* DIRECTIONS:
After reading the listing below, copy it out exactly.

* AVAILABLE DATA:
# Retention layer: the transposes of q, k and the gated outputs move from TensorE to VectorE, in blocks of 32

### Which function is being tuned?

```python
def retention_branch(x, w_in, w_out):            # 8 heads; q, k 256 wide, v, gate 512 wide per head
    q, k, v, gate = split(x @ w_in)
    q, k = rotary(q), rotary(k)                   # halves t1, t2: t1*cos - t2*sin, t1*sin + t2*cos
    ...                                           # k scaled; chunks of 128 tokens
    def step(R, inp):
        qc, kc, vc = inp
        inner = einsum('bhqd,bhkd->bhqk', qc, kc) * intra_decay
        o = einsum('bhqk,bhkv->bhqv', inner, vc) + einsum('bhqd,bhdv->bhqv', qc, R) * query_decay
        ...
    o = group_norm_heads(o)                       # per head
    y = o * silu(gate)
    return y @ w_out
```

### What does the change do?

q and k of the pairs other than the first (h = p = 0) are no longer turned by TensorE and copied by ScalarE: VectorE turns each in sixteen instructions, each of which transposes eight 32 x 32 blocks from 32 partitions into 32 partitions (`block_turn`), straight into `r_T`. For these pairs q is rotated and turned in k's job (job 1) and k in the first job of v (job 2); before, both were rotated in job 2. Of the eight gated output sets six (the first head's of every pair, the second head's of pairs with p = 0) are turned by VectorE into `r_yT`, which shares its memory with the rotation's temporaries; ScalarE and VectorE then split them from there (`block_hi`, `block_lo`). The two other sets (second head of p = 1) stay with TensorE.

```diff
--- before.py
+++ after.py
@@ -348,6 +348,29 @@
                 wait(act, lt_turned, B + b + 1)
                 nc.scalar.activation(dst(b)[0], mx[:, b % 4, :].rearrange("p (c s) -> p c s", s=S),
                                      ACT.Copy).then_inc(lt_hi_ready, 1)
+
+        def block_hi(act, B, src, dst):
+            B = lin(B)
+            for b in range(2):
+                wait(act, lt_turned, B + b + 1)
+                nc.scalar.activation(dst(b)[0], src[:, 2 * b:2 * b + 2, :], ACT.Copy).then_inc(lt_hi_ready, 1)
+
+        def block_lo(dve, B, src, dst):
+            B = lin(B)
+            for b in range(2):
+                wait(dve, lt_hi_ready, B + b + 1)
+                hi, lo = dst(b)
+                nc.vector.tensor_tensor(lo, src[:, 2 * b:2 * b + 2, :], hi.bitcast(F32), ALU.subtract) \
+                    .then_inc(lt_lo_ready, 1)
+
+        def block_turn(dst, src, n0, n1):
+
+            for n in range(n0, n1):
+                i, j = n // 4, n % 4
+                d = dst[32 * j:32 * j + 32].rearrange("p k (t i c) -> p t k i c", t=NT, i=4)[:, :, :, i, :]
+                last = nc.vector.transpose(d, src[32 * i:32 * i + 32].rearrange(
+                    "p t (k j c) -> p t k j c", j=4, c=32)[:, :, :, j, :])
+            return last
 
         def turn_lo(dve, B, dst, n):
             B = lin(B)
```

* YOUR RESPONSE:
# Retention layer: the transposes of q, k and the gated outputs move from TensorE to VectorE, in blocks of 32

### Which function is being tuned?

```python
def retention_branch(x, w_in, w_out):            # 8 heads; q, k 256 wide, v, gate 512 wide per head
    q, k, v, gate = split(x @ w_in)
    q, k = rotary(q), rotary(k)                   # halves t1, t2: t1*cos - t2*sin, t1*sin + t2*cos
    ...                                           # k scaled; chunks of 128 tokens
    def step(R, inp):
        qc, kc, vc = inp
        inner = einsum('bhqd,bhkd->bhqk', qc, kc) * intra_decay
        o = einsum('bhqk,bhkv->bhqv', inner, vc) + einsum('bhqd,bhdv->bhqv', qc, R) * query_decay
        ...
    o = group_norm_heads(o)                       # per head
    y = o * silu(gate)
    return y @ w_out
```

### What does the change do?

q and k of the pairs other than the first (h = p = 0) are no longer turned by TensorE and copied by ScalarE: VectorE turns each in sixteen instructions, each of which transposes eight 32 x 32 blocks from 32 partitions into 32 partitions (`block_turn`), straight into `r_T`. For these pairs q is rotated and turned in k's job (job 1) and k in the first job of v (job 2); before, both were rotated in job 2. Of the eight gated output sets six (the first head's of every pair, the second head's of pairs with p = 0) are turned by VectorE into `r_yT`, which shares its memory with the rotation's temporaries; ScalarE and VectorE then split them from there (`block_hi`, `block_lo`). The two other sets (second head of p = 1) stay with TensorE.

```diff
--- before.py
+++ after.py
@@ -348,6 +348,29 @@
                 wait(act, lt_turned, B + b + 1)
                 nc.scalar.activation(dst(b)[0], mx[:, b % 4, :].rearrange("p (c s) -> p c s", s=S),
                                      ACT.Copy).then_inc(lt_hi_ready, 1)
+
+        def block_hi(act, B, src, dst):
+            B = lin(B)
+            for b in range(2):
+                wait(act, lt_turned, B + b + 1)
+                nc.scalar.activation(dst(b)[0], src[:, 2 * b:2 * b + 2, :], ACT.Copy).then_inc(lt_hi_ready, 1)
+
+        def block_lo(dve, B, src, dst):
+            B = lin(B)
+            for b in range(2):
+                wait(dve, lt_hi_ready, B + b + 1)
+                hi, lo = dst(b)
+                nc.vector.tensor_tensor(lo, src[:, 2 * b:2 * b + 2, :], hi.bitcast(F32), ALU.subtract) \
+                    .then_inc(lt_lo_ready, 1)
+
+        def block_turn(dst, src, n0, n1):
+
+            for n in range(n0, n1):
+                i, j = n // 4, n % 4
+                d = dst[32 * j:32 * j + 32].rearrange("p k (t i c) -> p t k i c", t=NT, i=4)[:, :, :, i, :]
+                last = nc.vector.transpose(d, src[32 * i:32 * i + 32].rearrange(
+                    "p t (k j c) -> p t k j c", j=4, c=32)[:, :, :, j, :])
+            return last
 
         def turn_lo(dve, B, dst, n):
             B = lin(B)
```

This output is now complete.